Data shown Start Marker
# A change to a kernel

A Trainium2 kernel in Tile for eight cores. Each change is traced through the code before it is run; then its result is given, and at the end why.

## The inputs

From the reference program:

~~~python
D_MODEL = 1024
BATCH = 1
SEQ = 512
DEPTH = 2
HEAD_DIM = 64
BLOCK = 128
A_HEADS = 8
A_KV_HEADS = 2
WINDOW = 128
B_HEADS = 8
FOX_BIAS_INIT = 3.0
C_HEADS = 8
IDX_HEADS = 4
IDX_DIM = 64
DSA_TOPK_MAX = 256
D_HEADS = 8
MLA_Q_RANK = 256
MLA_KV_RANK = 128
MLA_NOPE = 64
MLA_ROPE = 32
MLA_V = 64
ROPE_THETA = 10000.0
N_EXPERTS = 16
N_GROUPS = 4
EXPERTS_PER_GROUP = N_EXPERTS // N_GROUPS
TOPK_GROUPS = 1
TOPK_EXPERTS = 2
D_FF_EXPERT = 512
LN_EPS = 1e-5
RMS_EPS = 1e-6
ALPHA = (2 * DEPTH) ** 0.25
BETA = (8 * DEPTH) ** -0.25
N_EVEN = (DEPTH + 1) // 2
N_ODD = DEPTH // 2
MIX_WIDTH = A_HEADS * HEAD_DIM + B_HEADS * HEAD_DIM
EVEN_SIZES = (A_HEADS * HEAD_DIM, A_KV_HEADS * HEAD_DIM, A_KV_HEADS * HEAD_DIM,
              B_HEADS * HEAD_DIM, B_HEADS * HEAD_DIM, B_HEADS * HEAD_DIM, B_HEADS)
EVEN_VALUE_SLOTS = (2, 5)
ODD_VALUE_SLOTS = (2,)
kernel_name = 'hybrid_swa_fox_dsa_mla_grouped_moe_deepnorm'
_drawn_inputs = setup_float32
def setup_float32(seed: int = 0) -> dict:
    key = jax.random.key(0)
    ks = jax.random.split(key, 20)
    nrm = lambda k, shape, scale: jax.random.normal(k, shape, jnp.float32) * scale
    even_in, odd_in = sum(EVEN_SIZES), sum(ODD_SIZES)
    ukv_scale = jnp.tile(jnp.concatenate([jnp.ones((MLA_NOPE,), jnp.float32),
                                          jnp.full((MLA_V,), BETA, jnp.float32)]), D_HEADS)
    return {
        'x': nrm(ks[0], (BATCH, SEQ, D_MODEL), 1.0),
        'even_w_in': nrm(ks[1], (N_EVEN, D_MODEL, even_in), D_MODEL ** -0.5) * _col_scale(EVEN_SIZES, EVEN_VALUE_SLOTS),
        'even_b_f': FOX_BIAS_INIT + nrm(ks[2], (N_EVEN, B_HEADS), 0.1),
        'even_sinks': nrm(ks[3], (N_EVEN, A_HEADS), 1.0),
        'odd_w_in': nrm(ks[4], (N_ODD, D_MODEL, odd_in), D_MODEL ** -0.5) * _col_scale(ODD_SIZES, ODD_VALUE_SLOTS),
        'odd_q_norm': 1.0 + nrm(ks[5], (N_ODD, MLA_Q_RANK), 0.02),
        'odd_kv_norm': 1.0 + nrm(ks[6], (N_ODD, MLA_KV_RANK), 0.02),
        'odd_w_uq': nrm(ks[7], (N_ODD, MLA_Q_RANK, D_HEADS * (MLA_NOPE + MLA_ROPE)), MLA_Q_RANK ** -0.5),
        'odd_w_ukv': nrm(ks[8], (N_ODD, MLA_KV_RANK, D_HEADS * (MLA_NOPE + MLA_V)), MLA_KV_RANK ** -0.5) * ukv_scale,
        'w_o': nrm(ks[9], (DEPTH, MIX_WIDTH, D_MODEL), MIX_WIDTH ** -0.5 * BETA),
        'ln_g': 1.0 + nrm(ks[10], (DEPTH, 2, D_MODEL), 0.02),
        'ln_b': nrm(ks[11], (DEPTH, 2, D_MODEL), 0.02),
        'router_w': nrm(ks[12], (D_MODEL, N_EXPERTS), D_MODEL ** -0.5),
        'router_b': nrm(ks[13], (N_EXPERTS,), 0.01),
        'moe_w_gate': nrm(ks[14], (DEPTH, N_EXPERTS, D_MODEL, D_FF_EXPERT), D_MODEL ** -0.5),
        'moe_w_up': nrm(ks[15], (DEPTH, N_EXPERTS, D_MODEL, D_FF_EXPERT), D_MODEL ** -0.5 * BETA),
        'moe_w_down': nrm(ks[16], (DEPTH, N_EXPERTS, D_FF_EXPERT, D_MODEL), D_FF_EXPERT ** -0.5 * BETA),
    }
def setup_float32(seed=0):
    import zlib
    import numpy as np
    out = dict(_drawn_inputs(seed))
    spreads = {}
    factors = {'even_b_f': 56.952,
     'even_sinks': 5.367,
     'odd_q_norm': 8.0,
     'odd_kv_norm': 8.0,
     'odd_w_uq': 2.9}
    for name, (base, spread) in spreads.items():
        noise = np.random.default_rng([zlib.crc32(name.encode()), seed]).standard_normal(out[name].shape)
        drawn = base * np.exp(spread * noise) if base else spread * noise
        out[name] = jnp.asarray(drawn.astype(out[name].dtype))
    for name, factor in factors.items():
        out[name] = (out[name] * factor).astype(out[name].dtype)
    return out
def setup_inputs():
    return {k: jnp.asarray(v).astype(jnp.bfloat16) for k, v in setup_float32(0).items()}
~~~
Data shown End Marker
Data shown Start Marker
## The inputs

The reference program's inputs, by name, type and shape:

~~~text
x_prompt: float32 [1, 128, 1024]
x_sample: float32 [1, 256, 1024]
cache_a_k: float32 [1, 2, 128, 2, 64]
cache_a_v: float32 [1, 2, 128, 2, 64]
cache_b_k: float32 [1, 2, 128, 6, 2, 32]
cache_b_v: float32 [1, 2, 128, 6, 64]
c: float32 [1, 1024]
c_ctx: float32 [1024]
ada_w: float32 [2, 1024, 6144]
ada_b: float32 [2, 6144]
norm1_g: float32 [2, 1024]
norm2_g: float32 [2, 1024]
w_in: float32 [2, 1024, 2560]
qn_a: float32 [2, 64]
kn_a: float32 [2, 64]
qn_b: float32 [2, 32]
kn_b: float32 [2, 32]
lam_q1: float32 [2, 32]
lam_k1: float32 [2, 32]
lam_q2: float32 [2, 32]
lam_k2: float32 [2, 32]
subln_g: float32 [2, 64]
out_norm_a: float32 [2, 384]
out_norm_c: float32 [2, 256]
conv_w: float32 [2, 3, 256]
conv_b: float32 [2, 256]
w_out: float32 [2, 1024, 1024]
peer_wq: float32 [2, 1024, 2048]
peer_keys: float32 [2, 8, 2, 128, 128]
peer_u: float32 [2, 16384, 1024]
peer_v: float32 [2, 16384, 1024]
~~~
Data shown End Marker
• [Task instructions] Among the records above, find each line containing the string "items" and copy it.

• [Written answer]
    for name, (base, spread) in spreads.items():
    for name, factor in factors.items():
    return {k: jnp.asarray(v).astype(jnp.bfloat16) for k, v in setup_float32(0).items()}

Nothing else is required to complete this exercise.